**What the task requires**
Copy every line from the records that holds the word "done".

-- Data in this exercise follows --

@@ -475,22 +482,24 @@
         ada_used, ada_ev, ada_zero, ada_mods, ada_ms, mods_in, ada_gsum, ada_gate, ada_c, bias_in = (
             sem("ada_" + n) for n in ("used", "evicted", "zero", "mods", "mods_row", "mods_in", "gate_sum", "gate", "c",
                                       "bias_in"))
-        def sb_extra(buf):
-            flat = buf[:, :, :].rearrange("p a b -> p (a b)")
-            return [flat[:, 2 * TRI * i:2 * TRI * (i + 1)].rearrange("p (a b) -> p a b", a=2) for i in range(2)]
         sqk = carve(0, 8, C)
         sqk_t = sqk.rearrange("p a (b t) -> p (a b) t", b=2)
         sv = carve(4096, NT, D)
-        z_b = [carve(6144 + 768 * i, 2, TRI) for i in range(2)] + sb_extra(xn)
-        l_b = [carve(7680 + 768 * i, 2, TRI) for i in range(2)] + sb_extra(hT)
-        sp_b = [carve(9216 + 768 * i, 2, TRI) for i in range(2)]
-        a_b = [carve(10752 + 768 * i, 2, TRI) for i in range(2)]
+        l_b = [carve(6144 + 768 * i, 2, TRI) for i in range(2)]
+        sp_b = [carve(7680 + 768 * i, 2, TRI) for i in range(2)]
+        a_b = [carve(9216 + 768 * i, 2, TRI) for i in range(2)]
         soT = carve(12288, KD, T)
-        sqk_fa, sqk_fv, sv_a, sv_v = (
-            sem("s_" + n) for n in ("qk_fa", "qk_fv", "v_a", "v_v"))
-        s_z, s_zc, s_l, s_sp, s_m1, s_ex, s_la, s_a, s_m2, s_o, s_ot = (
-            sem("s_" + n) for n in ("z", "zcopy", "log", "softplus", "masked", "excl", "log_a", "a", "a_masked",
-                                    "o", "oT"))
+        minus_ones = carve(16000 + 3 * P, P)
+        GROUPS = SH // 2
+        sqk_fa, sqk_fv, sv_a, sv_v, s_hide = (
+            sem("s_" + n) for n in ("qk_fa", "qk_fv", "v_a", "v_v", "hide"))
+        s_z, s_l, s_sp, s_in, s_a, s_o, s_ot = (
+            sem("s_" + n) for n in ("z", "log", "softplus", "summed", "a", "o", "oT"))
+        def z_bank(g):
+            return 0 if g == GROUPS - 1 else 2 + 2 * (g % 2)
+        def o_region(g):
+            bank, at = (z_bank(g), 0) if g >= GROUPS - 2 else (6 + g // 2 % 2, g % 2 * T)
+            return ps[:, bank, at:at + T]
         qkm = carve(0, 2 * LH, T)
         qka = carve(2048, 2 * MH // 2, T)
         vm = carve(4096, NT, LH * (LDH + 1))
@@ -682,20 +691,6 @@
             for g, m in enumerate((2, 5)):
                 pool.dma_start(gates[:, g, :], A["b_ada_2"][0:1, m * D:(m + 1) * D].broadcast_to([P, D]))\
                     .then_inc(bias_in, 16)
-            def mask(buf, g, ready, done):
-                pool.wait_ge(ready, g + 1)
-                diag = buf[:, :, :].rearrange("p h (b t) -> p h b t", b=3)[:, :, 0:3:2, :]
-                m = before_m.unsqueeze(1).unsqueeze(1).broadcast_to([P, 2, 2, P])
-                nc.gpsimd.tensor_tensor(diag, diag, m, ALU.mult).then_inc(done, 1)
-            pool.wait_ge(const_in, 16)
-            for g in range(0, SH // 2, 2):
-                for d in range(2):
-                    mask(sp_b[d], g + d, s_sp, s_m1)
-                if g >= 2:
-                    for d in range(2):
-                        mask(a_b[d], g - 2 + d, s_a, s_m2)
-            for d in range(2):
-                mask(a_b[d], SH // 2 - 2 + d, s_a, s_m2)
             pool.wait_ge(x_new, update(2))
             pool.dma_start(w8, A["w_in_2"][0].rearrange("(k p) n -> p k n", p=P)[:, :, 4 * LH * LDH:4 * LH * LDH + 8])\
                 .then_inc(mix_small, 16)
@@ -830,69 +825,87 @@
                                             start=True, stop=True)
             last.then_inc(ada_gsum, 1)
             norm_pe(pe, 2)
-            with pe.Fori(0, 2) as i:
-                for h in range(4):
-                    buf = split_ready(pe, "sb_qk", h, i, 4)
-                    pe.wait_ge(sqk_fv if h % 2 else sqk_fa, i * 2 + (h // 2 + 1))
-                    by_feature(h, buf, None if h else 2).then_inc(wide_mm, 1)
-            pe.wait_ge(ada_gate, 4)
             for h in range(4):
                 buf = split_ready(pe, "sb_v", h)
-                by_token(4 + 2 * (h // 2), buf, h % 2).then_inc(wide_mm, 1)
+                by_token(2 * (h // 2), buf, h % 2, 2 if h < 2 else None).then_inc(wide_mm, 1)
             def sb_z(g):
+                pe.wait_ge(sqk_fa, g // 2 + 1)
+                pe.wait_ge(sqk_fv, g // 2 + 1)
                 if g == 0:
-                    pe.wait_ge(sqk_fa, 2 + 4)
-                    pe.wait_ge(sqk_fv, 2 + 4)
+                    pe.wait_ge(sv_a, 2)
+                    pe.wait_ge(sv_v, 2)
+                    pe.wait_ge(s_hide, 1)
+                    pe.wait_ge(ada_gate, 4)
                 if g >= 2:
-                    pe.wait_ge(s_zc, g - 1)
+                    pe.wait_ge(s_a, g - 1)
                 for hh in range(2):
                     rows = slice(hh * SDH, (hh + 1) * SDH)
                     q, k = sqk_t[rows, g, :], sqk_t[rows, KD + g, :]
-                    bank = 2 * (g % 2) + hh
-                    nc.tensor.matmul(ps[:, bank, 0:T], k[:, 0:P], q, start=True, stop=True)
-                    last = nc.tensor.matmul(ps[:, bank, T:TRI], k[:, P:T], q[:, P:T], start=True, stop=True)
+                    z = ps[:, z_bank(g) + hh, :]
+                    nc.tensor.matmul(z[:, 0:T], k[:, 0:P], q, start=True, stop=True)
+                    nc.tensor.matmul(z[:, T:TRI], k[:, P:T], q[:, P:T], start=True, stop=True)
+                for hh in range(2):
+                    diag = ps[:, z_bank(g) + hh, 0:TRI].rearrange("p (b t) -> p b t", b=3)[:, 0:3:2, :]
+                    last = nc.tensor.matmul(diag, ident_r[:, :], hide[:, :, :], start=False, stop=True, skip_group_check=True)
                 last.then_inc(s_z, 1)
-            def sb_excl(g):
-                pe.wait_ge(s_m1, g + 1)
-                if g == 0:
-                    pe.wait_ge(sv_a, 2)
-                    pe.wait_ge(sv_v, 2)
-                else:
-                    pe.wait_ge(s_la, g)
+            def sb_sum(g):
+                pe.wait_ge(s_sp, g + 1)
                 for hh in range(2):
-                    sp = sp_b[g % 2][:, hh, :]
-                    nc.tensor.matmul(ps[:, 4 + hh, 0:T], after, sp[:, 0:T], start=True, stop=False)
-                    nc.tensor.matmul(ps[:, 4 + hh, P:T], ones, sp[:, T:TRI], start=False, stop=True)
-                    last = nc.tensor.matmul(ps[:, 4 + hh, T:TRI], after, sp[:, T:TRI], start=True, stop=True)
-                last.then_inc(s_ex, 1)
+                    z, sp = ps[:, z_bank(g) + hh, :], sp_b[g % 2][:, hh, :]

-- Data in this exercise concluded --
-- Data in this exercise follows --

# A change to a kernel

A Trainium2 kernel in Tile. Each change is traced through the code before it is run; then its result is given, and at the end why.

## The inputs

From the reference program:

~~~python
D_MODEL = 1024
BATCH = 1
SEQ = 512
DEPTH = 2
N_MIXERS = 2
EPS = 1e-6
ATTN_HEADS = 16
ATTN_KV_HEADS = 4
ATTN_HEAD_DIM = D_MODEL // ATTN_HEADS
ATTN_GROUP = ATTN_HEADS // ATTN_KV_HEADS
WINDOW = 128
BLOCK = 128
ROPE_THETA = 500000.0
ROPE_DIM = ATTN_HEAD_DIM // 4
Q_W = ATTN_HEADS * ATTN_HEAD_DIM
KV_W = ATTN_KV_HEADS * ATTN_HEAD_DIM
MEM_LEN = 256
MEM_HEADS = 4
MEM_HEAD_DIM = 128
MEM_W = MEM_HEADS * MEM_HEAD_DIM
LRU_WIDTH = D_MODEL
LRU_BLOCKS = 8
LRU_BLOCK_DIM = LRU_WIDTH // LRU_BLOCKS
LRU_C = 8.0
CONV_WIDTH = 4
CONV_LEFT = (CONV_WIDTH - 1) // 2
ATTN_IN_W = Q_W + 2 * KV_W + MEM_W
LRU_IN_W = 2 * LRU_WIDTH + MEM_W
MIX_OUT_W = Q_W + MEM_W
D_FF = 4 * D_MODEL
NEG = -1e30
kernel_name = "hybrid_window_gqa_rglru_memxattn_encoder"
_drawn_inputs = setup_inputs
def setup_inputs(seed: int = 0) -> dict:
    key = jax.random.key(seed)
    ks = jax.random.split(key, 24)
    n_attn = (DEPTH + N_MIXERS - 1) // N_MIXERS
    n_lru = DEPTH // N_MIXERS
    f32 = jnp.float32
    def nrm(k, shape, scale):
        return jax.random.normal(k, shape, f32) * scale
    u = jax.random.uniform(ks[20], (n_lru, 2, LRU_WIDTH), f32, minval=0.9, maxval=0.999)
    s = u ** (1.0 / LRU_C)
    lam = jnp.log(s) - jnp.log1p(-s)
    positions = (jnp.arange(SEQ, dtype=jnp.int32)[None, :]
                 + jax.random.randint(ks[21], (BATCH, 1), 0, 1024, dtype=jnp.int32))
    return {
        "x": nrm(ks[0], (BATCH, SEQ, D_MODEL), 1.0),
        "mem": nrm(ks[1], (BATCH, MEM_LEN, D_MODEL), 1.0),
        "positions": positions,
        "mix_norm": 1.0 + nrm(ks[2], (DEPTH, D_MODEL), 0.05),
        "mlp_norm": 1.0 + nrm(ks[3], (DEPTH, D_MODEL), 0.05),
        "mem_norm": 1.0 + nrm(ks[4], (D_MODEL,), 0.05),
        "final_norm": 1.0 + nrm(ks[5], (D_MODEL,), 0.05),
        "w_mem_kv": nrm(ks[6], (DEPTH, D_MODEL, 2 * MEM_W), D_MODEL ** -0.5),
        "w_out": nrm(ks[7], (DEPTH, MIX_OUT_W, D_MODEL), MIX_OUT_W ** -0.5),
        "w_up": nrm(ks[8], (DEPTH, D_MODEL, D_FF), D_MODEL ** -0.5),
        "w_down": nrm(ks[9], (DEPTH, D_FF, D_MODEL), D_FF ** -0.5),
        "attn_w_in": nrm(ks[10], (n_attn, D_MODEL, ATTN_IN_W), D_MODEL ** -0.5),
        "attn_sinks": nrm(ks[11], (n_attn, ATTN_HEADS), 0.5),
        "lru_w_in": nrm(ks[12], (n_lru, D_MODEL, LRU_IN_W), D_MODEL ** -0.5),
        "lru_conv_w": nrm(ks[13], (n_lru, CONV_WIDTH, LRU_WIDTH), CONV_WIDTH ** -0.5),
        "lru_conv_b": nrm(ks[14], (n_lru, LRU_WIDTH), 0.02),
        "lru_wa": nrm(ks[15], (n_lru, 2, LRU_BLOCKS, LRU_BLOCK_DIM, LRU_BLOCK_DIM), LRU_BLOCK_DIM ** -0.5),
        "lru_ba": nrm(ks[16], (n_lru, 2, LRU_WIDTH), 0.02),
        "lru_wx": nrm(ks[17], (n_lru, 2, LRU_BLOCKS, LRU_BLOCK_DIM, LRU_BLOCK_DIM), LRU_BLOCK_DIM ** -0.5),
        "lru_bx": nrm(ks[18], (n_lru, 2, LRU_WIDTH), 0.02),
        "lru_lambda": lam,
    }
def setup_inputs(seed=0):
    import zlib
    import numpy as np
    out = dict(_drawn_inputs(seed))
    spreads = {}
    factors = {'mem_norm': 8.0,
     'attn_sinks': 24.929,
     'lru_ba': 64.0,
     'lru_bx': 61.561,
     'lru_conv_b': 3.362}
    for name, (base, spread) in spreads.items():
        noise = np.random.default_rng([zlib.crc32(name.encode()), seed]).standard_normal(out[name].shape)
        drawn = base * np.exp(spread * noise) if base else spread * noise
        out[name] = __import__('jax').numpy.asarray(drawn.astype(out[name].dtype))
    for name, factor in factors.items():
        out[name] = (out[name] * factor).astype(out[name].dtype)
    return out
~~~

-- Data in this exercise concluded --

**Solution to this task**
-            def mask(buf, g, ready, done):
-                nc.gpsimd.tensor_tensor(diag, diag, m, ALU.mult).then_inc(done, 1)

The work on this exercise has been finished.